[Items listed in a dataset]
——————————

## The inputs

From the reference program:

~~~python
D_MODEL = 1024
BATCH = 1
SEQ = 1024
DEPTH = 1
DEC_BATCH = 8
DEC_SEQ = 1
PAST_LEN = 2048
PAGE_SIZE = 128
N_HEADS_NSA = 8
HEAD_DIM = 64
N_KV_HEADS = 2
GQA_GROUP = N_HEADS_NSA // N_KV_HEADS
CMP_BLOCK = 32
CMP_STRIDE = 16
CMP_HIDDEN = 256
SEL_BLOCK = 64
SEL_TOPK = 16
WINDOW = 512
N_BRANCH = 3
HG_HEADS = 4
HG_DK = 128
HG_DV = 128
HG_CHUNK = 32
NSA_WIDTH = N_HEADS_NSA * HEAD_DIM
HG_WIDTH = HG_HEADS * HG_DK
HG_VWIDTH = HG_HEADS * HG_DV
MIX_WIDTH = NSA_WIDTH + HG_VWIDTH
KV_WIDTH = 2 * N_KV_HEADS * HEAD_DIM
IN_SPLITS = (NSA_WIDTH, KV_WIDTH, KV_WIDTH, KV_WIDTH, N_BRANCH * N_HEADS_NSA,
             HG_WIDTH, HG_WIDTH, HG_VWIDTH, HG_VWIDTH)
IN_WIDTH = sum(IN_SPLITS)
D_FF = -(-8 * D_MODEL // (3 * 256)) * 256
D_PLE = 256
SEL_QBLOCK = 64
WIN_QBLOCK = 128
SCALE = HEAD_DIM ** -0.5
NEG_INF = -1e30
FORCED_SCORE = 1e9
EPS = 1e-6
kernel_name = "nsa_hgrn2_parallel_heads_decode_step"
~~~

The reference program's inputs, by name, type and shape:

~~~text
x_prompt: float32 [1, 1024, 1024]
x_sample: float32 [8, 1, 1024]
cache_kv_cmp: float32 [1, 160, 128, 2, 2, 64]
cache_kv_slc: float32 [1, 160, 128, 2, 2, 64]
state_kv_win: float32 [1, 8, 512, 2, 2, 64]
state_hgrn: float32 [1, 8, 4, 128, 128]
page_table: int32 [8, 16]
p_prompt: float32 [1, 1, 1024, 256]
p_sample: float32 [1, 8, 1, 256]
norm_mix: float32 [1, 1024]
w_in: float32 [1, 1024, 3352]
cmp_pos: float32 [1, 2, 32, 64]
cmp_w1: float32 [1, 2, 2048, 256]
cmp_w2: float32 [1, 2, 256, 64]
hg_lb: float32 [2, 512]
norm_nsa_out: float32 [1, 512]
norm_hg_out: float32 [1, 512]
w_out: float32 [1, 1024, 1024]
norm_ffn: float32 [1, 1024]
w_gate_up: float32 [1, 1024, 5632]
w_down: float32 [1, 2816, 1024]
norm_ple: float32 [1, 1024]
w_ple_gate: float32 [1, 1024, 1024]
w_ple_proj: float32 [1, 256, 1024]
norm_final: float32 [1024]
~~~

——————————

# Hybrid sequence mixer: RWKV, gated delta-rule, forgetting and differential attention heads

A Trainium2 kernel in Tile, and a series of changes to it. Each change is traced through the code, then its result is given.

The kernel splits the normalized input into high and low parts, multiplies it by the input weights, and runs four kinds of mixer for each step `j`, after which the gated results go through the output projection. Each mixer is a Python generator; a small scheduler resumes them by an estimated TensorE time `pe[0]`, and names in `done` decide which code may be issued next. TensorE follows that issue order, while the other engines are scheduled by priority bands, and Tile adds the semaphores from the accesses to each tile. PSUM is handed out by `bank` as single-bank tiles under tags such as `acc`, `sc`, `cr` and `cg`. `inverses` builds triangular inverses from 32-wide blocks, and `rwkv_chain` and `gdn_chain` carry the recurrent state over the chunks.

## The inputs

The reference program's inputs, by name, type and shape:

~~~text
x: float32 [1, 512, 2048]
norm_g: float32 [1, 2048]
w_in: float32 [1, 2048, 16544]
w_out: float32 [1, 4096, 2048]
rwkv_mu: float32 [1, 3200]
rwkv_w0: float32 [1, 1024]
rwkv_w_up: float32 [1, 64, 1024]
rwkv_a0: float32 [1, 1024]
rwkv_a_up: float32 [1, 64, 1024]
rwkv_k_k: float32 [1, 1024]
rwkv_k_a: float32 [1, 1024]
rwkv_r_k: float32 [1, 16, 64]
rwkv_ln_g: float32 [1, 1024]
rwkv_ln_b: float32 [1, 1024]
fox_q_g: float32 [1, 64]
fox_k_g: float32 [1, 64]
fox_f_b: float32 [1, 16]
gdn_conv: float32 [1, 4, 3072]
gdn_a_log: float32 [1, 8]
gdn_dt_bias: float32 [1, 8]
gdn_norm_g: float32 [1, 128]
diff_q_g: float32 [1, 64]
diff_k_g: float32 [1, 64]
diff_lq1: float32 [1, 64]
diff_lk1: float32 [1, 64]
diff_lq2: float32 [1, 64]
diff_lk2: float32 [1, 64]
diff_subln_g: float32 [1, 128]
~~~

——————————

Only one stretch of the entries above is wanted: the lines from the one containing "NSA_WIDTH = N_HEADS_NSA * HEAD_DIM" through the one containing "state_kv_win: float32 [1, 8, 512, 2, 2, 64]". Please reproduce it exactly.

NSA_WIDTH = N_HEADS_NSA * HEAD_DIM
HG_WIDTH = HG_HEADS * HG_DK
HG_VWIDTH = HG_HEADS * HG_DV
MIX_WIDTH = NSA_WIDTH + HG_VWIDTH
KV_WIDTH = 2 * N_KV_HEADS * HEAD_DIM
IN_SPLITS = (NSA_WIDTH, KV_WIDTH, KV_WIDTH, KV_WIDTH, N_BRANCH * N_HEADS_NSA,
             HG_WIDTH, HG_WIDTH, HG_VWIDTH, HG_VWIDTH)
IN_WIDTH = sum(IN_SPLITS)
D_FF = -(-8 * D_MODEL // (3 * 256)) * 256
D_PLE = 256
SEL_QBLOCK = 64
WIN_QBLOCK = 128
SCALE = HEAD_DIM ** -0.5
NEG_INF = -1e30
FORCED_SCORE = 1e9
EPS = 1e-6
kernel_name = "nsa_hgrn2_parallel_heads_decode_step"
~~~

The reference program's inputs, by name, type and shape:

~~~text
x_prompt: float32 [1, 1024, 1024]
x_sample: float32 [8, 1, 1024]
cache_kv_cmp: float32 [1, 160, 128, 2, 2, 64]
cache_kv_slc: float32 [1, 160, 128, 2, 2, 64]
state_kv_win: float32 [1, 8, 512, 2, 2, 64]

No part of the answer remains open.